HOW TO COMPLETE THIS TASK. Scan each line of the entries below for the word "activation" and count the ones where it appears. The answer is that number alone.

THE DATA.
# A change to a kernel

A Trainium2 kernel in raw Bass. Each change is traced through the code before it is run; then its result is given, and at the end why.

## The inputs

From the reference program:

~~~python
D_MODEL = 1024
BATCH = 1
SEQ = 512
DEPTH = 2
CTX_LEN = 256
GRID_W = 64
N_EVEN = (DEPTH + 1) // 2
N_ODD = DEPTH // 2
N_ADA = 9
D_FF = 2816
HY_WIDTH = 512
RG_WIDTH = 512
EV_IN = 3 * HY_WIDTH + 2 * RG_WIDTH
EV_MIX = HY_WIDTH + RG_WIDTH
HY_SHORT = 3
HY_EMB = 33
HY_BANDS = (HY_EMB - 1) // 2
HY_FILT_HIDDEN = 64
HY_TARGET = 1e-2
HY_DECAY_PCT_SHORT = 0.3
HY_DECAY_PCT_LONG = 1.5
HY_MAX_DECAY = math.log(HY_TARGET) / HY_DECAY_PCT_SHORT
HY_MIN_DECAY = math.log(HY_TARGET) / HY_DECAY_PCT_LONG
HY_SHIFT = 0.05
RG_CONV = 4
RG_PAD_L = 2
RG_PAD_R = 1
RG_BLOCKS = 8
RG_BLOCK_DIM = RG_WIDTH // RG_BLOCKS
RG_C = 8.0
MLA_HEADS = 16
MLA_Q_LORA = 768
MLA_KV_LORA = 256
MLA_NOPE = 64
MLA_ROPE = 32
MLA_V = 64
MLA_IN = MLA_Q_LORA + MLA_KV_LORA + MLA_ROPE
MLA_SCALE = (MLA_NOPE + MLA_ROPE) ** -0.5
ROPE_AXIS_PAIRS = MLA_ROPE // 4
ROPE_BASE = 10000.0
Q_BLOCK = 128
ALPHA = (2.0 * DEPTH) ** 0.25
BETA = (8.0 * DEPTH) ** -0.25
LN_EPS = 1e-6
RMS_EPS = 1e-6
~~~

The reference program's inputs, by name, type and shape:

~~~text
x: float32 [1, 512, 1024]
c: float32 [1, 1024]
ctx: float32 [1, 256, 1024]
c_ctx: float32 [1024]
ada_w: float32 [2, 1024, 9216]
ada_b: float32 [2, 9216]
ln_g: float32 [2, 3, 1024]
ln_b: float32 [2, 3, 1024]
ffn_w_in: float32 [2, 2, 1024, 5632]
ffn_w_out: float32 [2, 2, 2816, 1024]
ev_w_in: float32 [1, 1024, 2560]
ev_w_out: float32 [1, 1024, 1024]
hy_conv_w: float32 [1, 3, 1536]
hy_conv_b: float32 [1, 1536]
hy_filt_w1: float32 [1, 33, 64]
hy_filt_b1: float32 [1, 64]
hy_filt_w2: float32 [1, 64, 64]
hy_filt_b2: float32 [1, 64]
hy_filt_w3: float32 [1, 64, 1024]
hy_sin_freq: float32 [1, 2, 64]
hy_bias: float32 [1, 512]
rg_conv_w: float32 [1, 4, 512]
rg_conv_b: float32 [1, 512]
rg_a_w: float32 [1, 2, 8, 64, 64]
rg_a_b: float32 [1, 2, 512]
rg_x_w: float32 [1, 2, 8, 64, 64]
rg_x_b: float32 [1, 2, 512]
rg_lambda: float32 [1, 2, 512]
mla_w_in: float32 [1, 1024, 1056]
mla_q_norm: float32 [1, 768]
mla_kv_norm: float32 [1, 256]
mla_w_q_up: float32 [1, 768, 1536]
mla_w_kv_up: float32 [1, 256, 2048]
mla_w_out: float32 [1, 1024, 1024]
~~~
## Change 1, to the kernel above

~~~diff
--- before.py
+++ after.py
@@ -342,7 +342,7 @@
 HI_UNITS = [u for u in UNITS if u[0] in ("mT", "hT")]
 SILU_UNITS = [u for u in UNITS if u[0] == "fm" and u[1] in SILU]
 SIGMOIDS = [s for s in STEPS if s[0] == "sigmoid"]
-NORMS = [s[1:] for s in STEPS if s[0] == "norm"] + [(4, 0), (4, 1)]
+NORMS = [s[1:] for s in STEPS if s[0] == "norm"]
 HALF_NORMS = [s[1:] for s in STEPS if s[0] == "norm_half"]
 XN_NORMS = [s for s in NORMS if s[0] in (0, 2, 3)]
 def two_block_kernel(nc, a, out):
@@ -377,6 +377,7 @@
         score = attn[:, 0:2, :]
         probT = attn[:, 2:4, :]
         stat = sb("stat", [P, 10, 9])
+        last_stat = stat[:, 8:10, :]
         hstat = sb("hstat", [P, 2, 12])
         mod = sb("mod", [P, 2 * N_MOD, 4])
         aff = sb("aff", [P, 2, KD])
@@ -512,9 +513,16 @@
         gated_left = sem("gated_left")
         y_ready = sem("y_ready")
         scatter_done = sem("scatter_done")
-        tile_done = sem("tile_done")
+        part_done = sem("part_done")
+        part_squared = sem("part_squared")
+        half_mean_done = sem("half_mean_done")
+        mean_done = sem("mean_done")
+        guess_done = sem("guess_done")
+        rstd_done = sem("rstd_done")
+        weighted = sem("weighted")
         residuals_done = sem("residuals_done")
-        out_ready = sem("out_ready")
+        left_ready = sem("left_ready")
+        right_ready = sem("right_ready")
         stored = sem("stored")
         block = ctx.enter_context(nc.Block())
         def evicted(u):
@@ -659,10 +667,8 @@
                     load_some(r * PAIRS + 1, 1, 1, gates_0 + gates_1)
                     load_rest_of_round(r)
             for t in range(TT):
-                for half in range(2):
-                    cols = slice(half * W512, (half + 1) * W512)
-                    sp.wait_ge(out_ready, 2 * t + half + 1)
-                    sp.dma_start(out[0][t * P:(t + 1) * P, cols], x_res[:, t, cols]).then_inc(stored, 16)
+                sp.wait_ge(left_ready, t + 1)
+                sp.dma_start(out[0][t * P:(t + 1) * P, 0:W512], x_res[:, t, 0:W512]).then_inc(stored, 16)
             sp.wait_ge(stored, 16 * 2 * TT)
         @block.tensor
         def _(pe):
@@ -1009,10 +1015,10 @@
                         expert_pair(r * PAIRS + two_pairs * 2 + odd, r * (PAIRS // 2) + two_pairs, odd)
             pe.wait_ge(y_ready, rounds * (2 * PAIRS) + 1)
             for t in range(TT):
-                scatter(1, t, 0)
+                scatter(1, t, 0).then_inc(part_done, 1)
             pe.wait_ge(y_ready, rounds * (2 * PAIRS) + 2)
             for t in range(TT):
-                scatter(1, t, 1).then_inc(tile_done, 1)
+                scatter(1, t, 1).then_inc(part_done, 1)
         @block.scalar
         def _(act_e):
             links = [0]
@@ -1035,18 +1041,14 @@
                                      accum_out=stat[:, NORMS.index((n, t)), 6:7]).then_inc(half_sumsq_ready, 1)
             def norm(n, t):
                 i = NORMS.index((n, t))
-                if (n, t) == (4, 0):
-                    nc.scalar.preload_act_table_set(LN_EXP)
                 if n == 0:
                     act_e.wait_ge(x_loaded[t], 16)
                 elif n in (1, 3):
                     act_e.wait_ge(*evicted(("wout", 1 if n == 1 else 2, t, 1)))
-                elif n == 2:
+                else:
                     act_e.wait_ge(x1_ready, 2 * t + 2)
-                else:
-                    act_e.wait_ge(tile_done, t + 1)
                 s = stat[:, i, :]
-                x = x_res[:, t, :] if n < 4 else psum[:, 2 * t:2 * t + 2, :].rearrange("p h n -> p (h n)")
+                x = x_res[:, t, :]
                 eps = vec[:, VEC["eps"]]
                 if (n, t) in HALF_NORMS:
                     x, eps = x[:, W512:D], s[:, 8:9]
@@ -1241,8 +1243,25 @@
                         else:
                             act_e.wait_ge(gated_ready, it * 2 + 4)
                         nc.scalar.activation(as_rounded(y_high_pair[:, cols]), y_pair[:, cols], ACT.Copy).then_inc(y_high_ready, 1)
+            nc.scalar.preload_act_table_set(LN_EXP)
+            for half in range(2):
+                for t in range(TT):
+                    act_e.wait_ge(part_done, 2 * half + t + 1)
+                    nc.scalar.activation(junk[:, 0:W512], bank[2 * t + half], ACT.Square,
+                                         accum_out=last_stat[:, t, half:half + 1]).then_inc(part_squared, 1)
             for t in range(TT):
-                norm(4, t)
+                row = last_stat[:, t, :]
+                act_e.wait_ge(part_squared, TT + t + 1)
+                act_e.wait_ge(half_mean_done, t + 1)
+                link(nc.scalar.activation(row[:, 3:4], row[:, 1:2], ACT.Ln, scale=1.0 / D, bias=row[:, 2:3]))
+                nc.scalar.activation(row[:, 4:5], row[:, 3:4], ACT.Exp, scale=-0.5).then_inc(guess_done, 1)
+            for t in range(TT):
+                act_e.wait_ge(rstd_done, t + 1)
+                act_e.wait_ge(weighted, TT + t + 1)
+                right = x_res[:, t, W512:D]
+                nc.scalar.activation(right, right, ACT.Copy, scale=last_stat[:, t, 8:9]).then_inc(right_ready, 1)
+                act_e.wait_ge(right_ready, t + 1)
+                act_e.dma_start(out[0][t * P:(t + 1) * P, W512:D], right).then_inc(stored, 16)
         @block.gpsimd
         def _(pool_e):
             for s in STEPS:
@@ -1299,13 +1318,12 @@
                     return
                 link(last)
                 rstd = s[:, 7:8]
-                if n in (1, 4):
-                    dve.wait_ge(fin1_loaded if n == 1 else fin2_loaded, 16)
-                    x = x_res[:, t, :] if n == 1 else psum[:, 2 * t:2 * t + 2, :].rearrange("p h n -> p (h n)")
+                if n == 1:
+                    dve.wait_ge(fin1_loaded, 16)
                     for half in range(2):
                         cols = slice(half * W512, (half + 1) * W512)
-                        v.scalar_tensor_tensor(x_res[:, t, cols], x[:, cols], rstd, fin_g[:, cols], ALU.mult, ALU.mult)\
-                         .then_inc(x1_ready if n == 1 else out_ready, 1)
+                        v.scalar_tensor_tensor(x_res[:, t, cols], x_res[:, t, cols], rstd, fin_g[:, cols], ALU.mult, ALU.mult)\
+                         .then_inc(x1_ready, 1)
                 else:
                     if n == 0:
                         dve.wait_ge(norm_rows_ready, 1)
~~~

WRITTEN ANSWER. 5